Try it
Once you reach the line containing "drawn = base" in the entries below, write out that line and each one after it down to the line containing "jnp.asarray(v).astype(jnp.bfloat16) for k, v", exactly and with nothing added.

BEGIN The input

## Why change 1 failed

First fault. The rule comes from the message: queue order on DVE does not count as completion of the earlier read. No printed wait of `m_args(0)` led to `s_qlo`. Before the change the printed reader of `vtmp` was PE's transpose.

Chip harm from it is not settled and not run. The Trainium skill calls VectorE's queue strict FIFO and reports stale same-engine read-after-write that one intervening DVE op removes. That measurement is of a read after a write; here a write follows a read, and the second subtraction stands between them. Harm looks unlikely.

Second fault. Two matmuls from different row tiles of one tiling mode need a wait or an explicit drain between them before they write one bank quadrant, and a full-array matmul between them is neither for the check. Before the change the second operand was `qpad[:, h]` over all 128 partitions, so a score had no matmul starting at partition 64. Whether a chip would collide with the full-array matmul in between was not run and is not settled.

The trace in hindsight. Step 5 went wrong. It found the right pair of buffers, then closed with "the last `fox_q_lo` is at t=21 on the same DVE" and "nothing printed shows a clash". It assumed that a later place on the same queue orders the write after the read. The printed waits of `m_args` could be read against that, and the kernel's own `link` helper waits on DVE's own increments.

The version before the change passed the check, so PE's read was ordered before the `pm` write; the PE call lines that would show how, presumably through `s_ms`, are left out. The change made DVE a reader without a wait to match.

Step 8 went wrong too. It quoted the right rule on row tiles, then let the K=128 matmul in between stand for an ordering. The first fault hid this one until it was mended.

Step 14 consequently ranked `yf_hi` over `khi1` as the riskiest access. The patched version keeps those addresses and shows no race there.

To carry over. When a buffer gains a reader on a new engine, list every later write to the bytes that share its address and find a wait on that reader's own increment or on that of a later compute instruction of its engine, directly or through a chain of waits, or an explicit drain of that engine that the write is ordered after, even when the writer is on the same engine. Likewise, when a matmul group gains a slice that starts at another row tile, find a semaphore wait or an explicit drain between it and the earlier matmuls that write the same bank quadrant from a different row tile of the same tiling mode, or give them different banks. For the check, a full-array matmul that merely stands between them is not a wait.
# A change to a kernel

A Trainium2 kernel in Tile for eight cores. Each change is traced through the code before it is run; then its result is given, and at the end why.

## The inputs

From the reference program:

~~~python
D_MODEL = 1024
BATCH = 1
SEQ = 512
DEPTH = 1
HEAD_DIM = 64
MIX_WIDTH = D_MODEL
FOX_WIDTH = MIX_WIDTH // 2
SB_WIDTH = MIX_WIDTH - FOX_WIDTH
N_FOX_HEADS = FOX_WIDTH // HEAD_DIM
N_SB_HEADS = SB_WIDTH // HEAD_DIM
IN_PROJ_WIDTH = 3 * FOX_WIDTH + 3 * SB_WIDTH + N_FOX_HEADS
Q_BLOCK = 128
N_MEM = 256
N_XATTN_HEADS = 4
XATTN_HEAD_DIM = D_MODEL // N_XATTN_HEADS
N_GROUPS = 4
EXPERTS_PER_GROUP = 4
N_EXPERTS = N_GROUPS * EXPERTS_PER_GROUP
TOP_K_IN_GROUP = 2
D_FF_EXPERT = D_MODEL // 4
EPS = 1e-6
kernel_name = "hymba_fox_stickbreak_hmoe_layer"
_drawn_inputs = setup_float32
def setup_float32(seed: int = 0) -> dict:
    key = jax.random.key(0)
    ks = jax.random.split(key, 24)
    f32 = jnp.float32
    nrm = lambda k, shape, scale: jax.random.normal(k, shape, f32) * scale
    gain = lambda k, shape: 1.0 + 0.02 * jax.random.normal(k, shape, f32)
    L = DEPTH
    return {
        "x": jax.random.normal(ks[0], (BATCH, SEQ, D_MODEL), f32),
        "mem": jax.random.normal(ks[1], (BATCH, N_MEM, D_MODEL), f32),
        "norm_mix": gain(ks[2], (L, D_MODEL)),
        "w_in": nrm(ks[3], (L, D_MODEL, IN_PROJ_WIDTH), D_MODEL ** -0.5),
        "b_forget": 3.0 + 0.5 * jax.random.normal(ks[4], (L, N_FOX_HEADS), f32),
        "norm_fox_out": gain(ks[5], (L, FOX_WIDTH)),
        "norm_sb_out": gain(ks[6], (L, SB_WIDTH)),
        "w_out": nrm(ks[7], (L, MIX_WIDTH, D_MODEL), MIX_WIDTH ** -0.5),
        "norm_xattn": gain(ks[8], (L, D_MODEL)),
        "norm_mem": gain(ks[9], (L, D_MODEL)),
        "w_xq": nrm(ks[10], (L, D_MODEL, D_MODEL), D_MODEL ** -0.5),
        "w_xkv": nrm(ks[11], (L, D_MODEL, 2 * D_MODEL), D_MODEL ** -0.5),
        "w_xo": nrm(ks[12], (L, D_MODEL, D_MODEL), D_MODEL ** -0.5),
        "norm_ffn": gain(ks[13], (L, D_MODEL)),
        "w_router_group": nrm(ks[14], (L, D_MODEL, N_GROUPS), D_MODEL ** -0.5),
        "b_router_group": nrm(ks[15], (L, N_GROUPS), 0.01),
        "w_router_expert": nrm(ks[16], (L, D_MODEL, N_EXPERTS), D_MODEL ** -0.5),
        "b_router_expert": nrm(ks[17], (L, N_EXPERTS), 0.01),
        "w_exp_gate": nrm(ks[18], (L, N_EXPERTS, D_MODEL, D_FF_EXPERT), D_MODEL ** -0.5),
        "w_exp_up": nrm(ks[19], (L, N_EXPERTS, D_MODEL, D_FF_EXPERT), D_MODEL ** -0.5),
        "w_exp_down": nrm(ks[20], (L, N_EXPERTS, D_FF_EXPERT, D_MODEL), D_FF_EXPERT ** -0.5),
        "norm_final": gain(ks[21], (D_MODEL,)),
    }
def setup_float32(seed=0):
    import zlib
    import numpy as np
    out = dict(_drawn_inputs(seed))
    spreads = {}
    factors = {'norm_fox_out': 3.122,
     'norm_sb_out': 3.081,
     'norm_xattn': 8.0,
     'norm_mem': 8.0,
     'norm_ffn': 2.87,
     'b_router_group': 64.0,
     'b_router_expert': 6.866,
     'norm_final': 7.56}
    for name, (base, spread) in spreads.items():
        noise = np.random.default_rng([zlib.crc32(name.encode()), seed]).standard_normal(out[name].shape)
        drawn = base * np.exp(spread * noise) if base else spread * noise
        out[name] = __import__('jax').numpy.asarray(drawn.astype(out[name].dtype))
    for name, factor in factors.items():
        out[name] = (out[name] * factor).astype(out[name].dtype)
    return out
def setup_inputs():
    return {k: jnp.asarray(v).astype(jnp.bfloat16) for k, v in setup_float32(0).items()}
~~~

END The input

Task answer
        drawn = base * np.exp(spread * noise) if base else spread * noise
        out[name] = __import__('jax').numpy.asarray(drawn.astype(out[name].dtype))
    for name, factor in factors.items():
        out[name] = (out[name] * factor).astype(out[name].dtype)
    return out
def setup_inputs():
    return {k: jnp.asarray(v).astype(jnp.bfloat16) for k, v in setup_float32(0).items()}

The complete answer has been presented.